Source records:

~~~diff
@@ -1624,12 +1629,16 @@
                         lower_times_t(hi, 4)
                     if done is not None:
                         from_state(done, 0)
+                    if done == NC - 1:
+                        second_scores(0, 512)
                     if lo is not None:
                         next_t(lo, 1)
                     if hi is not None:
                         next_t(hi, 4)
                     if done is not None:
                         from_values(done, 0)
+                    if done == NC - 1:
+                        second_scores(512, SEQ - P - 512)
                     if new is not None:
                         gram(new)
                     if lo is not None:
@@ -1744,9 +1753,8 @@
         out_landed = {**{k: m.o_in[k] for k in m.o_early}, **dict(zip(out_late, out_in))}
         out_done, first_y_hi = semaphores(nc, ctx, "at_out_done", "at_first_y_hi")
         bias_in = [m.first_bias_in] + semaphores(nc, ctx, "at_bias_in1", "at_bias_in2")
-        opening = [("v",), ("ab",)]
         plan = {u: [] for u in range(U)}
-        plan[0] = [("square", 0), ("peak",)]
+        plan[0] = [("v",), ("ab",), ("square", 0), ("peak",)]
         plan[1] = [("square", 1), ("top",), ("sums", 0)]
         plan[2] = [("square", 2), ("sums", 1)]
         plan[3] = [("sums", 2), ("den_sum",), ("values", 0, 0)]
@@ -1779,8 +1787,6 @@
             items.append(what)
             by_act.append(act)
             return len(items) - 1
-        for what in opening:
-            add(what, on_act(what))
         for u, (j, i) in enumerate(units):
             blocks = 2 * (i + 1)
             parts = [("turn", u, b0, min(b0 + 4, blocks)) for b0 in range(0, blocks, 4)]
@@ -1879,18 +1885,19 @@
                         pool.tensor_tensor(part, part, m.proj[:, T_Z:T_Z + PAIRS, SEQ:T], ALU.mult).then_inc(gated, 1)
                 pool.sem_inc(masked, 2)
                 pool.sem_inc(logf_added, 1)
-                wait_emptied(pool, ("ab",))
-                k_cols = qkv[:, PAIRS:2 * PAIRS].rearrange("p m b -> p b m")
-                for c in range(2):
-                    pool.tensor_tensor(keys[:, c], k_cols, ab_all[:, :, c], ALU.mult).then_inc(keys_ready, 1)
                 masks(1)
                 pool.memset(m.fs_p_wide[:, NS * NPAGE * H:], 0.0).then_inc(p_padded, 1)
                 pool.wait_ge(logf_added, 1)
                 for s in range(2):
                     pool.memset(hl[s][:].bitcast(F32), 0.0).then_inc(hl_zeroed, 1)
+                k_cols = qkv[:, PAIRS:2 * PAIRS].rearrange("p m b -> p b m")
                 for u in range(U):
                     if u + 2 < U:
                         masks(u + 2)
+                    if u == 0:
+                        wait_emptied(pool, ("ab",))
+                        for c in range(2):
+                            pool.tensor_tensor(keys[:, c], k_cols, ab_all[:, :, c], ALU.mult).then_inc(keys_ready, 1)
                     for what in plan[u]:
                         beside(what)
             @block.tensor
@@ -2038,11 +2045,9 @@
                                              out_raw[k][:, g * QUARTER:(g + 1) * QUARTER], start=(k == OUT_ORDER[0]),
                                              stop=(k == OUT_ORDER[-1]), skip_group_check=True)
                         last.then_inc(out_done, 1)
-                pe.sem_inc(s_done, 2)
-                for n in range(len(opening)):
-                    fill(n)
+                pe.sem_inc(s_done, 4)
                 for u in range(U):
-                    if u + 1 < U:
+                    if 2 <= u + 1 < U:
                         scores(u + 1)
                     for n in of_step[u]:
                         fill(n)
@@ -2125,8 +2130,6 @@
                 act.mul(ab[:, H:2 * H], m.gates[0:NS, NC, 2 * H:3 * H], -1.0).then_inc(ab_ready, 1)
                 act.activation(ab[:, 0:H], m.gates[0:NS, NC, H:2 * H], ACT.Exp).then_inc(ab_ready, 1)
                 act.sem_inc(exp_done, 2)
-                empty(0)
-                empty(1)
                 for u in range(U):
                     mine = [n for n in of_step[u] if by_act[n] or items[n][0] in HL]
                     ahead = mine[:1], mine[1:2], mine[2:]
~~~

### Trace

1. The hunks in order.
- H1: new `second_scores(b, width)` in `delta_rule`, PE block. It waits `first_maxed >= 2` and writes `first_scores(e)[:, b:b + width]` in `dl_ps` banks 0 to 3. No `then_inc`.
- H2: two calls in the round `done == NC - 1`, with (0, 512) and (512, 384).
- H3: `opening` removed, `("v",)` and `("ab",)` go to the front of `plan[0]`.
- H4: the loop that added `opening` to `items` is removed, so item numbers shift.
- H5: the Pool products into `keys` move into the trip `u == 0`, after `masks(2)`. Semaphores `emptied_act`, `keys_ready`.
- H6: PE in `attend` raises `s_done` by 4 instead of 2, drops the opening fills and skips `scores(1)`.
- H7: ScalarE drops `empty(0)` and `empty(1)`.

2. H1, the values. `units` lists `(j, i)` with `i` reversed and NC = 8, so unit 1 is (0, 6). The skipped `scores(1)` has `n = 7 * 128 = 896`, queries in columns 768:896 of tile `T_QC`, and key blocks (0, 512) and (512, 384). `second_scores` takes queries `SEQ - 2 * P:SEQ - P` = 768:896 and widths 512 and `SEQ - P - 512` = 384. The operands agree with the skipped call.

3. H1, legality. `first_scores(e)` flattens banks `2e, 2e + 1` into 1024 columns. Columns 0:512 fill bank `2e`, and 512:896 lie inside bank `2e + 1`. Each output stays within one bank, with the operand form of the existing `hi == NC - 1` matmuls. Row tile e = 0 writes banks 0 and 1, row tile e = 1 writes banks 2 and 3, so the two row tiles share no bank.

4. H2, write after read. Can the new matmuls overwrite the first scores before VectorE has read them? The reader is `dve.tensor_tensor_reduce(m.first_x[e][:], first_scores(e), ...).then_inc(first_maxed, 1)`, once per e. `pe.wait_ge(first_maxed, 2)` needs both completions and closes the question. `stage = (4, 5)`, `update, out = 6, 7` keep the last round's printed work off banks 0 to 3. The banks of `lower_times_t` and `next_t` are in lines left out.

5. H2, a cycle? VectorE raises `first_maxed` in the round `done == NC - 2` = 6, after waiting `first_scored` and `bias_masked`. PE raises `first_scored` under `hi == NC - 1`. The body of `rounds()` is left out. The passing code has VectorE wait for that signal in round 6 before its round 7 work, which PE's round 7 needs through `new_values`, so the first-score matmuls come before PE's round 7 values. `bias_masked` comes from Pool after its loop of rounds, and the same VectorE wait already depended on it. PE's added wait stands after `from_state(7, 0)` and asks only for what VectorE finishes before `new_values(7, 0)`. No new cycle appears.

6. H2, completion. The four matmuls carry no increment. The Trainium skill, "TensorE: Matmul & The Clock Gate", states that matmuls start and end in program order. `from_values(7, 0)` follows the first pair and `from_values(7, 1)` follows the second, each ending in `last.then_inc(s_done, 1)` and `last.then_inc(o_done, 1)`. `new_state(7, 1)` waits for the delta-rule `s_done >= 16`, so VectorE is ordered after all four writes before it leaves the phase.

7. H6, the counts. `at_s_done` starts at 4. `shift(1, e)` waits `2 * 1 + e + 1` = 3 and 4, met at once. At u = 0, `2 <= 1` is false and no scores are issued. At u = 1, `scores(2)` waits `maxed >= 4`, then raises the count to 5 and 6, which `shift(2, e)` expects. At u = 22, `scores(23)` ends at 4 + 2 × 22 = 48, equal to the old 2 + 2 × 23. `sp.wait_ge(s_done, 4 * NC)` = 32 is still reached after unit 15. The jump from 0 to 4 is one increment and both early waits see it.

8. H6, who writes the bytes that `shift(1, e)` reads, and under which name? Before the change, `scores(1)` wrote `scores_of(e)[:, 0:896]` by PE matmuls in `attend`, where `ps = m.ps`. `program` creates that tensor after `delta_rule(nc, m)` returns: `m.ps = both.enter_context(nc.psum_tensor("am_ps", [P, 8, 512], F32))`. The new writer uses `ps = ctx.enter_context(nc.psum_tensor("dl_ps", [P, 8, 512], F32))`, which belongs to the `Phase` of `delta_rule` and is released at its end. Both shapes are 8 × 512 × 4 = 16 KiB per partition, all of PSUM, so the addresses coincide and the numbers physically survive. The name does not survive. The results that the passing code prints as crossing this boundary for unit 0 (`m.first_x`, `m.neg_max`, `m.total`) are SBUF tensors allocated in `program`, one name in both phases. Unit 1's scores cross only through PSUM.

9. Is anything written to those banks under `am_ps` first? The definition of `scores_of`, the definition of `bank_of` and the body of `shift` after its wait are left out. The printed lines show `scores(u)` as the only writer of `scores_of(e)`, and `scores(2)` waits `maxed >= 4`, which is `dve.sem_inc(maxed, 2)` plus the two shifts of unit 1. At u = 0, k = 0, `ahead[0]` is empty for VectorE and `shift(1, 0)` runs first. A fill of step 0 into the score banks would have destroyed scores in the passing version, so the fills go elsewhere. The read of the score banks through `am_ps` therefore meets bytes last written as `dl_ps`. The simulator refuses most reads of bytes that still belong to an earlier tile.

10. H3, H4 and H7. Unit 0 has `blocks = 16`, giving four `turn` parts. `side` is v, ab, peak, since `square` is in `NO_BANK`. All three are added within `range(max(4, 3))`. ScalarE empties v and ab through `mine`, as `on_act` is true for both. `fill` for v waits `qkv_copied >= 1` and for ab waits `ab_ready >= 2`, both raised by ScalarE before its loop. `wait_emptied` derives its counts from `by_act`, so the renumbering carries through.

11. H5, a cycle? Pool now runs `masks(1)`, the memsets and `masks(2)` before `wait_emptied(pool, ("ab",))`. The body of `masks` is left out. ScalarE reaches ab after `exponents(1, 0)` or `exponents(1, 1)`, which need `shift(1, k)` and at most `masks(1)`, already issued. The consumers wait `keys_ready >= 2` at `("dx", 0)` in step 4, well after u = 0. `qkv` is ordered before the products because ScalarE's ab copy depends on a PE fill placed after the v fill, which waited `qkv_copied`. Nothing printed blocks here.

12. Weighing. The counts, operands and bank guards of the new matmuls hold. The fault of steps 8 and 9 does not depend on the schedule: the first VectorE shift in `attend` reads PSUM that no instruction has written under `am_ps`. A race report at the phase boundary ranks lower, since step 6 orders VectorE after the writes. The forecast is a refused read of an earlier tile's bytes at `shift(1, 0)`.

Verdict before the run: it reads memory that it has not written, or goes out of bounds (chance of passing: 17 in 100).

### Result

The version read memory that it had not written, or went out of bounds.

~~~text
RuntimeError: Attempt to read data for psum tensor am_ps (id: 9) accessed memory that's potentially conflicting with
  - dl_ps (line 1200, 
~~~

### Instructions to follow:
Filter the entries and copy each line with "tile".

### Solution to this task:
2. H1, the values. `units` lists `(j, i)` with `i` reversed and NC = 8, so unit 1 is (0, 6). The skipped `scores(1)` has `n = 7 * 128 = 896`, queries in columns 768:896 of tile `T_QC`, and key blocks (0, 512) and (512, 384). `second_scores` takes queries `SEQ - 2 * P:SEQ - P` = 768:896 and widths 512 and `SEQ - P - 512` = 384. The operands agree with the skipped call.
3. H1, legality. `first_scores(e)` flattens banks `2e, 2e + 1` into 1024 columns. Columns 0:512 fill bank `2e`, and 512:896 lie inside bank `2e + 1`. Each output stays within one bank, with the operand form of the existing `hi == NC - 1` matmuls. Row tile e = 0 writes banks 0 and 1, row tile e = 1 writes banks 2 and 3, so the two row tiles share no bank.
9. Is anything written to those banks under `am_ps` first? The definition of `scores_of`, the definition of `bank_of` and the body of `shift` after its wait are left out. The printed lines show `scores(u)` as the only writer of `scores_of(e)`, and `scores(2)` waits `maxed >= 4`, which is `dve.sem_inc(maxed, 2)` plus the two shifts of unit 1. At u = 0, k = 0, `ahead[0]` is empty for VectorE and `shift(1, 0)` runs first. A fill of step 0 into the score banks would have destroyed scores in the passing version, so the fills go elsewhere. The read of the score banks through `am_ps` therefore meets bytes last written as `dl_ps`. The simulator refuses most reads of bytes that still belong to an earlier tile.
12. Weighing. The counts, operands and bank guards of the new matmuls hold. The fault of steps 8 and 9 does not depend on the schedule: the first VectorE shift in `attend` reads PSUM that no instruction has written under `am_ps`. A race report at the phase boundary ranks lower, since step 6 orders VectorE after the writes. The forecast is a refused read of an earlier tile's bytes at `shift(1, 0)`.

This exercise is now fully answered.